DESCRIPTION OF THE TASK:
Out of the lines below, please list those that hold the string "expd".

*** DATASET RECORDS Section Begins ***

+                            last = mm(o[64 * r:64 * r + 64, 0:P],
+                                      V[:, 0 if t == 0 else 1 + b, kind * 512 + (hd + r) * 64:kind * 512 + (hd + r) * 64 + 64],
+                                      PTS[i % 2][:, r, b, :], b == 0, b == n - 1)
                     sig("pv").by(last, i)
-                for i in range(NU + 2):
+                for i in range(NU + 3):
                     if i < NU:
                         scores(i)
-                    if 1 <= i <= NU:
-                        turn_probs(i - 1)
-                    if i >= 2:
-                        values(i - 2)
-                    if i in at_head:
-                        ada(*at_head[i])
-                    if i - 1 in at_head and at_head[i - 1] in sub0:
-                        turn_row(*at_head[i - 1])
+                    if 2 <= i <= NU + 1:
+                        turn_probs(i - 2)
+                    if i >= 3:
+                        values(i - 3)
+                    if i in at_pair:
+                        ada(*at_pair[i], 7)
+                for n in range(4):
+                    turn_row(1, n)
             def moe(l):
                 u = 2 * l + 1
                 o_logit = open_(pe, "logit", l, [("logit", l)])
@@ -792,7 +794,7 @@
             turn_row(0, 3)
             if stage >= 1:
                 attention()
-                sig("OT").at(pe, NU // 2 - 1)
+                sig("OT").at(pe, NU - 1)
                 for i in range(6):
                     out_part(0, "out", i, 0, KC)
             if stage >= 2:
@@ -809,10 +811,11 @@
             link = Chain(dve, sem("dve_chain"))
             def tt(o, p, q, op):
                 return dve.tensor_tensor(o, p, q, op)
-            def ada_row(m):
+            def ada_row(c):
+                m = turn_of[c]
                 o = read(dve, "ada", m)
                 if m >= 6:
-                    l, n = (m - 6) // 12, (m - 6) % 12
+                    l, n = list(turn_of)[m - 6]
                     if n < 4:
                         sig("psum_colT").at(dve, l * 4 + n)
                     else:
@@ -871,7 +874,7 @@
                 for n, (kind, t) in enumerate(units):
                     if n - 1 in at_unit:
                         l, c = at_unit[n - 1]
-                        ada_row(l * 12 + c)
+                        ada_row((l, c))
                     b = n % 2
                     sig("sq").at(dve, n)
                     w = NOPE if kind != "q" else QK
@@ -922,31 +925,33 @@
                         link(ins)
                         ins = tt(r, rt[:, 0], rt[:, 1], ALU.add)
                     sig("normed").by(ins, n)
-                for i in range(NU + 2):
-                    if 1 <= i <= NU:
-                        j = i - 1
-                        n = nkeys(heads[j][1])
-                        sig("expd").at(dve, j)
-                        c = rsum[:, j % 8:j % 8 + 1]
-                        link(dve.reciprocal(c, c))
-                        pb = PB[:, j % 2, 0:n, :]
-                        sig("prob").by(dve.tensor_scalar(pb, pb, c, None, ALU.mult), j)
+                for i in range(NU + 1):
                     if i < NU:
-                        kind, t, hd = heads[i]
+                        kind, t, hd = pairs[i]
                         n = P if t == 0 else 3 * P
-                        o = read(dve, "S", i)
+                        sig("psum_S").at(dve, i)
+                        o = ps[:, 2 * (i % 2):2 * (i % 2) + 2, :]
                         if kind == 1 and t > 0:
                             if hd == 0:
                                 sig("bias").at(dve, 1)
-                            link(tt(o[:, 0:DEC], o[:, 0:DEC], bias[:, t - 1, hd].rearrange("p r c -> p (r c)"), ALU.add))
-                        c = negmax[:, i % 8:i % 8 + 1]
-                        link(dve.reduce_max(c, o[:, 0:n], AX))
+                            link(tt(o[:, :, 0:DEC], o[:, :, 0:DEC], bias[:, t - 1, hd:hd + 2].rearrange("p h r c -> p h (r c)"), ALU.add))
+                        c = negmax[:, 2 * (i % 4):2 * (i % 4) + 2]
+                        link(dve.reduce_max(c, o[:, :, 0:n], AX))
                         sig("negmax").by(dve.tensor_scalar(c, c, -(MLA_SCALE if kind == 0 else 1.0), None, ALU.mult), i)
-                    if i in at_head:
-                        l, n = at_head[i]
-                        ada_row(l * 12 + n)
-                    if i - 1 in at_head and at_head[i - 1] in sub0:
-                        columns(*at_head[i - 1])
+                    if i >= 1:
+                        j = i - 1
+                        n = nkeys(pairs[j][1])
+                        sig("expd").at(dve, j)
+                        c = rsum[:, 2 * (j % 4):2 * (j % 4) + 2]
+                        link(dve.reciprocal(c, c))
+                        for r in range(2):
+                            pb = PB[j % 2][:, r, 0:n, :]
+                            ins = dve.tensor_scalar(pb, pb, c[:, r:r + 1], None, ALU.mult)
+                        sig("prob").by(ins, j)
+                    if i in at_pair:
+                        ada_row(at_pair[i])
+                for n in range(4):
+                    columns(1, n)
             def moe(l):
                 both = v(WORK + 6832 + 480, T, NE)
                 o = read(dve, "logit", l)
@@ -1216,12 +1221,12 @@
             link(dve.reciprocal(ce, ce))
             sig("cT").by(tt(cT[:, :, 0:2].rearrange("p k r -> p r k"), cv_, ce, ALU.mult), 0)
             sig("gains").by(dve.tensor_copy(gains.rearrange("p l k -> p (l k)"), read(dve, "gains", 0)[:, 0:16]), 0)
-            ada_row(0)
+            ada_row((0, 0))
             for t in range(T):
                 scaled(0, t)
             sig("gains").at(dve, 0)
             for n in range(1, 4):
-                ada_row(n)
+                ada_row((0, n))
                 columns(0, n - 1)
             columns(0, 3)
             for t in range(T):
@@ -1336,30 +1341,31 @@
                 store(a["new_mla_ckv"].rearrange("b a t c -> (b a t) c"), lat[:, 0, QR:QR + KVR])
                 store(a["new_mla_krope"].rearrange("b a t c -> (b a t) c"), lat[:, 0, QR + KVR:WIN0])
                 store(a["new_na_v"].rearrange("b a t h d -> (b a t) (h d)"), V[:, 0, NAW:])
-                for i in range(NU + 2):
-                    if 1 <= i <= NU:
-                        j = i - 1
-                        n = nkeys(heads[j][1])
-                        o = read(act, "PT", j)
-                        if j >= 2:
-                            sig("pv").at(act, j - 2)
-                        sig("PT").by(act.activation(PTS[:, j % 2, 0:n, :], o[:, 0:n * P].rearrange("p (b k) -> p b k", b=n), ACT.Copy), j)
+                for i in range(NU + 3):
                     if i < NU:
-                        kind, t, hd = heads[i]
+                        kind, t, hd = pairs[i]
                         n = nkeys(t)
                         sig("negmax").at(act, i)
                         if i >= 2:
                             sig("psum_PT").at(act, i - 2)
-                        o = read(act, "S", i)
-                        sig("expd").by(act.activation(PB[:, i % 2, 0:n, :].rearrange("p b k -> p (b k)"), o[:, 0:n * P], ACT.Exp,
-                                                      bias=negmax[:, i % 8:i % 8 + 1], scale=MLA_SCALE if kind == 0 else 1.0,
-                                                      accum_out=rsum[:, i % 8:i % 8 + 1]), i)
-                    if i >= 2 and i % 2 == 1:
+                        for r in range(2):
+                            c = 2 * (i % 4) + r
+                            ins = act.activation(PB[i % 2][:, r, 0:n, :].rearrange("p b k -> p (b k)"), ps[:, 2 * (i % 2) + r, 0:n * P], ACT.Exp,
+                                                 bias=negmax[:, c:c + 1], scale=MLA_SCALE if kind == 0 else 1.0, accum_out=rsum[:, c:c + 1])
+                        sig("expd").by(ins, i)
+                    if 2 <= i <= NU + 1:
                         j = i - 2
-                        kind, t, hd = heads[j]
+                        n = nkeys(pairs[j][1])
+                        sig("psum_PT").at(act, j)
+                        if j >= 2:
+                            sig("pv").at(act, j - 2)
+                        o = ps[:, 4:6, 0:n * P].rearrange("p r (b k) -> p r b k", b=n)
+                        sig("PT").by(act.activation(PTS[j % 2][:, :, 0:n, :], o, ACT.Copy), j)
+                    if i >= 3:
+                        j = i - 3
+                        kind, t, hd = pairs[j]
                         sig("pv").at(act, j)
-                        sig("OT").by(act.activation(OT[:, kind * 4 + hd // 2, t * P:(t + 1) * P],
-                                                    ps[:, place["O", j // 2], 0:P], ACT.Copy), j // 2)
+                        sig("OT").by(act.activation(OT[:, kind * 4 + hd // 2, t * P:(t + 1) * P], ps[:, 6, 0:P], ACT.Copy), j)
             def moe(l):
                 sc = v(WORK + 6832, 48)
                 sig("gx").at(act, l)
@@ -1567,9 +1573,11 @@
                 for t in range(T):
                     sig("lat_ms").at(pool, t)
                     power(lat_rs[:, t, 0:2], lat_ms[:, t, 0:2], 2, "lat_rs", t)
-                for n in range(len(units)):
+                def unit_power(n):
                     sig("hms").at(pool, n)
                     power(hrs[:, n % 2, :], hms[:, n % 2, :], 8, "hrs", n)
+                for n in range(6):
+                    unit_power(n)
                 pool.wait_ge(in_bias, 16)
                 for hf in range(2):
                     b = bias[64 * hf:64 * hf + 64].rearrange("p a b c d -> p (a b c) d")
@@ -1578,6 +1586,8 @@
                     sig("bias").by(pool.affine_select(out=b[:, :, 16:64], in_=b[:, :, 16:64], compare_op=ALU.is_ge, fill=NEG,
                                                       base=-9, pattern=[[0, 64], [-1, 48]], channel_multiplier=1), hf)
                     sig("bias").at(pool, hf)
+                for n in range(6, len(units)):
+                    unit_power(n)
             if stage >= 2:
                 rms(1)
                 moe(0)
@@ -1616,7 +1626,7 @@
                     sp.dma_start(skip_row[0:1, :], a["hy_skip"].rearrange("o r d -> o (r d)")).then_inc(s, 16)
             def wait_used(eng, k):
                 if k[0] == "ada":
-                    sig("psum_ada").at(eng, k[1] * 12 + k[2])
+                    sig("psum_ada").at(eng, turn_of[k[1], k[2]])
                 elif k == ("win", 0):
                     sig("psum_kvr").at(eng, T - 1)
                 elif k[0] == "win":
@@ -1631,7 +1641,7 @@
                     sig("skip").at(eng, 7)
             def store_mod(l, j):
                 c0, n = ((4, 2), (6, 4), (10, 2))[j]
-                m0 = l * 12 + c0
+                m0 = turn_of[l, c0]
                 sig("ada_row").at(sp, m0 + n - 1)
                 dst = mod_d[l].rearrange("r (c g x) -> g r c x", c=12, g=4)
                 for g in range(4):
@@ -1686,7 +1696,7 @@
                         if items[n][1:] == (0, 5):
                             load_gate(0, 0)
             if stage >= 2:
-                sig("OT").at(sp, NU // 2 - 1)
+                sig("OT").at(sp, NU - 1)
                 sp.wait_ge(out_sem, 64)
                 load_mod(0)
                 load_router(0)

*** DATASET RECORDS Section Ends ***

PROBLEM SOLUTION:
-                        sig("expd").at(dve, j)
+                        sig("expd").at(dve, j)
-                        sig("expd").by(act.activation(PB[:, i % 2, 0:n, :].rearrange("p b k -> p (b k)"), o[:, 0:n * P], ACT.Exp,
+                        sig("expd").by(ins, i)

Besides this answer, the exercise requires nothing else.